What you need to do:
Go to the line holding "13. Forecast. The" in the entries below and write out exactly every line down to and including the line holding "- kl2_2485 (line 317, id: 369)".

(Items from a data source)
• • •
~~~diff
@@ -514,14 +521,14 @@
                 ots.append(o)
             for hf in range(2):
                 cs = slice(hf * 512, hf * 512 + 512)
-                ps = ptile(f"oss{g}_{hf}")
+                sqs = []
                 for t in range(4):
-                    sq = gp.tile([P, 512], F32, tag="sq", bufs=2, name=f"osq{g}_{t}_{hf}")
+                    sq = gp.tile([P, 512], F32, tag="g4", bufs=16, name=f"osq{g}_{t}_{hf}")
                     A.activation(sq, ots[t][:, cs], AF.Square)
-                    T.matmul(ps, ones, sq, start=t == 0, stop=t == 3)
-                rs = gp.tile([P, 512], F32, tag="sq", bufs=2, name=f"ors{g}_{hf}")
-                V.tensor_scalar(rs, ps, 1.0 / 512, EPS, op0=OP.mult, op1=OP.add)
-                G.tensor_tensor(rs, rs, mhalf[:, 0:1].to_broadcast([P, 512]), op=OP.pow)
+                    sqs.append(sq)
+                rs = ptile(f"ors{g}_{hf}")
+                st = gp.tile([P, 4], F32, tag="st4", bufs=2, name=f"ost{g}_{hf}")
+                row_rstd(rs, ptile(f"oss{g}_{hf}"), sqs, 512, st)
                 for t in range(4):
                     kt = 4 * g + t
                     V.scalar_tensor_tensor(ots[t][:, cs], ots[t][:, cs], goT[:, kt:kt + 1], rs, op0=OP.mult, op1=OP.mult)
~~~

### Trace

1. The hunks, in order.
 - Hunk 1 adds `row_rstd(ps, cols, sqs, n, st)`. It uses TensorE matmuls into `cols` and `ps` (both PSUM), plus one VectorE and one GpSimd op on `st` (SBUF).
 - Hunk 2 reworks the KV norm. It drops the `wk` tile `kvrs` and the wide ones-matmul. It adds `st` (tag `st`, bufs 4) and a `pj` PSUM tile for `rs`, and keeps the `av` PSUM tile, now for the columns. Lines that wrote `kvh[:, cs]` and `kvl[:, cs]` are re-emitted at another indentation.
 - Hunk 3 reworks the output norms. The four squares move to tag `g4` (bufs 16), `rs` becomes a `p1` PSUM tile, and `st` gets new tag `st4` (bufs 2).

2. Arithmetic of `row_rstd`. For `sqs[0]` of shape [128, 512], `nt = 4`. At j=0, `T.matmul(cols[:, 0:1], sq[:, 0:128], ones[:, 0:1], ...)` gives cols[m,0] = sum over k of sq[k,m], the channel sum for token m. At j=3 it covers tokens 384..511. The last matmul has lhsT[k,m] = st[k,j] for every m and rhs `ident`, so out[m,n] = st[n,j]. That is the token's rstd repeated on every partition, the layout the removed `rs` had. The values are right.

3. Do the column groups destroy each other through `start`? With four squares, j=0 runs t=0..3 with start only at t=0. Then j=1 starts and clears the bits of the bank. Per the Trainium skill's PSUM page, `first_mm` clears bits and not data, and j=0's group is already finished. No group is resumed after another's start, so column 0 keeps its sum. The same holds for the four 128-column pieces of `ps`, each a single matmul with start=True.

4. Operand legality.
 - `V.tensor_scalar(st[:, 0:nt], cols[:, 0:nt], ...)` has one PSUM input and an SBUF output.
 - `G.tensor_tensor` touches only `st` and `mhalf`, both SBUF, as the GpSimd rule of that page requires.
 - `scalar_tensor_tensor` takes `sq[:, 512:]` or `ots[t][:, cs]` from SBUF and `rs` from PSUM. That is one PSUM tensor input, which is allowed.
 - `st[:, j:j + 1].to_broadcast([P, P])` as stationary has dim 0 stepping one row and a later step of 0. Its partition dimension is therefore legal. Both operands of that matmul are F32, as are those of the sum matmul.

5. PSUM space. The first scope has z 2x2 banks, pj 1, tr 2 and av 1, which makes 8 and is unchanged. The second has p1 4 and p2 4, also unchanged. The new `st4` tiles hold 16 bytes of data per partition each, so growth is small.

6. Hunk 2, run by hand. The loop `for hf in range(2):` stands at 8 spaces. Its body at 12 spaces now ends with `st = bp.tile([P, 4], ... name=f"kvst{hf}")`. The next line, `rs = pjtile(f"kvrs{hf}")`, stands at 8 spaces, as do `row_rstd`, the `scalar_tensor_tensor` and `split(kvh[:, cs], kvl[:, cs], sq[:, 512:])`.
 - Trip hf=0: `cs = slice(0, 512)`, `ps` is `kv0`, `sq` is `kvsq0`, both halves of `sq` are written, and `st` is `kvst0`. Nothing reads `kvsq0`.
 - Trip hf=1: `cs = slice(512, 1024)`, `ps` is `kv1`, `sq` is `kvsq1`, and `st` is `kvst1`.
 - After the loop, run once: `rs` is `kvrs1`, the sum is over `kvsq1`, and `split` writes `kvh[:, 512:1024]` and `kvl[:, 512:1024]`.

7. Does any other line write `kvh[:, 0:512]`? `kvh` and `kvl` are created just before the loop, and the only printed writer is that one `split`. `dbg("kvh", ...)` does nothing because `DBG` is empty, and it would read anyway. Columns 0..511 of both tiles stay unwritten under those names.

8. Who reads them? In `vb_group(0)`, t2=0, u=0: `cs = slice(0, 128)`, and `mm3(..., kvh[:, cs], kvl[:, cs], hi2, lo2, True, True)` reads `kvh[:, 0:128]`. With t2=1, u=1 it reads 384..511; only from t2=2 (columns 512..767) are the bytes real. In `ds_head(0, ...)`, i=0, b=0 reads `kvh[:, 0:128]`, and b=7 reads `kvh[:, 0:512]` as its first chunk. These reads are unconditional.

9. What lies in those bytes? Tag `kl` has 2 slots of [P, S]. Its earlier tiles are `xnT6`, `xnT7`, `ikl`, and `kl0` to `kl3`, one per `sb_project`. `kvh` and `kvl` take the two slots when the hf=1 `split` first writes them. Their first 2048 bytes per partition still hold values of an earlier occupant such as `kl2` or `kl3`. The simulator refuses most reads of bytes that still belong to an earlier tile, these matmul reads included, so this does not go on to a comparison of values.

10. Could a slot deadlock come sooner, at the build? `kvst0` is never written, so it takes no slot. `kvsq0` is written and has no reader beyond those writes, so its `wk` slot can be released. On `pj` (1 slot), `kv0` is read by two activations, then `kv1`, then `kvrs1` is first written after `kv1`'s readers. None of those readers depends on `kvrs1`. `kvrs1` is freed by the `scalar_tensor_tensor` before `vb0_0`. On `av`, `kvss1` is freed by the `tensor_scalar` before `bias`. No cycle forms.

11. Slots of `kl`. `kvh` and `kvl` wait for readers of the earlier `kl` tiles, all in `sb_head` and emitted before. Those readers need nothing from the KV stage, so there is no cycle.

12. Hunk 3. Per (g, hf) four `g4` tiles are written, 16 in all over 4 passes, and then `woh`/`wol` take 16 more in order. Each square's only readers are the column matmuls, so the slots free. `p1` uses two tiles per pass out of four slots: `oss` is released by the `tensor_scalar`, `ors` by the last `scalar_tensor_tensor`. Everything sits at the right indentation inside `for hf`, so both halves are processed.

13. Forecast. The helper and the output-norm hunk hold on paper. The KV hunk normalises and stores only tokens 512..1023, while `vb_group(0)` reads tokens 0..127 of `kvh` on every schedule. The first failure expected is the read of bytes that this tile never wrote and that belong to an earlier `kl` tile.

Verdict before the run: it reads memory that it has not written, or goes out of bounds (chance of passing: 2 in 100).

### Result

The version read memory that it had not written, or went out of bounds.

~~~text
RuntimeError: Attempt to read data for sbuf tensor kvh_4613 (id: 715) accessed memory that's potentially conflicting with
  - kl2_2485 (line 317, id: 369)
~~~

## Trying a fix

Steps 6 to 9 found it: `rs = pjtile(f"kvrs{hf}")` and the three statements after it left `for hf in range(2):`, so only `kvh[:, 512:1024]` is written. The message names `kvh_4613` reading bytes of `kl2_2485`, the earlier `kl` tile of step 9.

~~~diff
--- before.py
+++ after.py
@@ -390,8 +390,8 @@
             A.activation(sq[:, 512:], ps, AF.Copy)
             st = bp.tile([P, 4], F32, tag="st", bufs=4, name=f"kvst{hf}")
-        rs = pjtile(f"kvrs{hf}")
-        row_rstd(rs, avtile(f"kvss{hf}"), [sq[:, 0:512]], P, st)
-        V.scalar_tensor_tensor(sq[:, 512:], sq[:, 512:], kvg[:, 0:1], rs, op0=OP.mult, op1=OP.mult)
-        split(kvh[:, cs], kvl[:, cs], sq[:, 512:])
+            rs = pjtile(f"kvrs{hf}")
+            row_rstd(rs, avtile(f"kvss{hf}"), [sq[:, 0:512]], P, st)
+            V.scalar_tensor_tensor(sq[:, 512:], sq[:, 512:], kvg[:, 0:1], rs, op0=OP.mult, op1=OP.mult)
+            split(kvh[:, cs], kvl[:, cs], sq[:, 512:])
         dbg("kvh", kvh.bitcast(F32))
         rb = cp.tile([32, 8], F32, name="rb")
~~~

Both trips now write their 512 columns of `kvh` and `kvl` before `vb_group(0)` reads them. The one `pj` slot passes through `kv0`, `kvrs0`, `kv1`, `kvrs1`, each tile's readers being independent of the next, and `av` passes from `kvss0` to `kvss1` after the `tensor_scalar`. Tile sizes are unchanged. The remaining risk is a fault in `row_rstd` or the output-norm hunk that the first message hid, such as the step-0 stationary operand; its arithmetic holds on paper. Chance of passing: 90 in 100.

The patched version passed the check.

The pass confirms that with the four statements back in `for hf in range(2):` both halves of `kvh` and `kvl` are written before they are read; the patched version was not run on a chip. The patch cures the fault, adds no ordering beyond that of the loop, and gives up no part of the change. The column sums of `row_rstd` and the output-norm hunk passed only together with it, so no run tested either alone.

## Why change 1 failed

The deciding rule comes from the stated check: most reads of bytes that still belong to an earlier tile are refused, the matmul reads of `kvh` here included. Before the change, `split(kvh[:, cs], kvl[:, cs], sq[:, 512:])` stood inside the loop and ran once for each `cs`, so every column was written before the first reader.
• • •
Answer to this problem:
13. Forecast. The helper and the output-norm hunk hold on paper. The KV hunk normalises and stores only tokens 512..1023, while `vb_group(0)` reads tokens 0..127 of `kvh` on every schedule. The first failure expected is the read of bytes that this tile never wrote and that belong to an earlier `kl` tile.

Verdict before the run: it reads memory that it has not written, or goes out of bounds (chance of passing: 2 in 100).

### Result

The version read memory that it had not written, or went out of bounds.

~~~text
RuntimeError: Attempt to read data for sbuf tensor kvh_4613 (id: 715) accessed memory that's potentially conflicting with
  - kl2_2485 (line 317, id: 369)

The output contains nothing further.